[Data extracted from a collection]
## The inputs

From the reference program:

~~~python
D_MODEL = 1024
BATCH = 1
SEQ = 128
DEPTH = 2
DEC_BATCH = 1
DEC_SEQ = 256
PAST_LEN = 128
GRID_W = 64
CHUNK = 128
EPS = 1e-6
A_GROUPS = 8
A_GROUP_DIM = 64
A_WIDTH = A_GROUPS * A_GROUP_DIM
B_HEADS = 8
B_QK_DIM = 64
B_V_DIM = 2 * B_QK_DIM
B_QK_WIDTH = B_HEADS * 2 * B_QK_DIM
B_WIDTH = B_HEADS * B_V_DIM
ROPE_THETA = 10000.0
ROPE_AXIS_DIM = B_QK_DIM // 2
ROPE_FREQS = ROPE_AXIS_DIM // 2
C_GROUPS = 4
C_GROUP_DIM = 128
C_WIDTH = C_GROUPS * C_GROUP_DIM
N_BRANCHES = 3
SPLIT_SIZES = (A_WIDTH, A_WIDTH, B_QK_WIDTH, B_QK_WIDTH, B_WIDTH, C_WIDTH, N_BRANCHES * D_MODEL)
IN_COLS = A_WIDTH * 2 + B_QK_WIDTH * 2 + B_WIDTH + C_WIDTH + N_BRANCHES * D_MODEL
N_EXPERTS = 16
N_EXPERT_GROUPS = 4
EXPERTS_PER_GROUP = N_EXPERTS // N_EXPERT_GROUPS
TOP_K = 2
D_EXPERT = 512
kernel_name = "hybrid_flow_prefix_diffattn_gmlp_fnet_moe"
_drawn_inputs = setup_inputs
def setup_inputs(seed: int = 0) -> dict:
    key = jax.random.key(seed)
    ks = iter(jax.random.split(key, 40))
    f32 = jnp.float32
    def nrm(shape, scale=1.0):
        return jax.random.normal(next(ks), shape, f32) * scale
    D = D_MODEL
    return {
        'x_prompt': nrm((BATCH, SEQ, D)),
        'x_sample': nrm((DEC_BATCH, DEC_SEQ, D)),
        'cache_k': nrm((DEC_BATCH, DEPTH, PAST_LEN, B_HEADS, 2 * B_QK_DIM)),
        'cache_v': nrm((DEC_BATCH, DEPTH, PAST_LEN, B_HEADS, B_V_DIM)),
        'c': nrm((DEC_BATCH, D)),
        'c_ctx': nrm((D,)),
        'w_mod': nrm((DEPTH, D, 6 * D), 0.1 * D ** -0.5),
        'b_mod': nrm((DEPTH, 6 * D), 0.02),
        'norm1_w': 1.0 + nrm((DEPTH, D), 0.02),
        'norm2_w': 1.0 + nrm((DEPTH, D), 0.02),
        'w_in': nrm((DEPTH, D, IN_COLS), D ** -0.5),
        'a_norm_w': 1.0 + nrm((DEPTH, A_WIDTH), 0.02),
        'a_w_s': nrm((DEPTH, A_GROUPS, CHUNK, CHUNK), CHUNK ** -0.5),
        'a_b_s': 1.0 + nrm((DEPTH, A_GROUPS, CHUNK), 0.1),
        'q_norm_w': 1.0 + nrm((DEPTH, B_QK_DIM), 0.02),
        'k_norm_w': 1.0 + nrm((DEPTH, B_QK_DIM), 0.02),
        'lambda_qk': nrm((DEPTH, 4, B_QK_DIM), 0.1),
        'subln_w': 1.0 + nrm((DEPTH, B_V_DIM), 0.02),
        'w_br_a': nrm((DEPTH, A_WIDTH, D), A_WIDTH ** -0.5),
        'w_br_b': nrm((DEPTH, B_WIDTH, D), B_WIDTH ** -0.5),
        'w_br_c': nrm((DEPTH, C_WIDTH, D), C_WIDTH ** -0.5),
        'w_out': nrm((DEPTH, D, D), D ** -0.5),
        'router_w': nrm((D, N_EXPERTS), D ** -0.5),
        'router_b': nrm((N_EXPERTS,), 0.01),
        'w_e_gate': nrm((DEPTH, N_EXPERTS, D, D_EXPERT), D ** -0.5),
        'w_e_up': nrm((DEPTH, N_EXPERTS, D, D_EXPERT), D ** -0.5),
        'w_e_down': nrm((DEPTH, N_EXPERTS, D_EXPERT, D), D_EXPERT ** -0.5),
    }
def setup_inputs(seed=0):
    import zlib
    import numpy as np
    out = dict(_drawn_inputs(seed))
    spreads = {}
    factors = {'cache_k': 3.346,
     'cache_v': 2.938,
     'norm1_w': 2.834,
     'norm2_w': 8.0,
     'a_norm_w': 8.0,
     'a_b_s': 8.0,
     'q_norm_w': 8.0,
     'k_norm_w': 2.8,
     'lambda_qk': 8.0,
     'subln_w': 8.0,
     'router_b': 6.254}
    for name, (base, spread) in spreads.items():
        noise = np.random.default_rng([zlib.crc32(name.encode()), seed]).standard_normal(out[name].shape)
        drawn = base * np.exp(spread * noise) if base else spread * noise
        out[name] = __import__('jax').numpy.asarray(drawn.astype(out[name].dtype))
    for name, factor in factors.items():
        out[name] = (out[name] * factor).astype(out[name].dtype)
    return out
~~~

Task to carry out: Only the number is wanted: how many lines in the entries above include the word "zlib"?

Result of the exercise: 2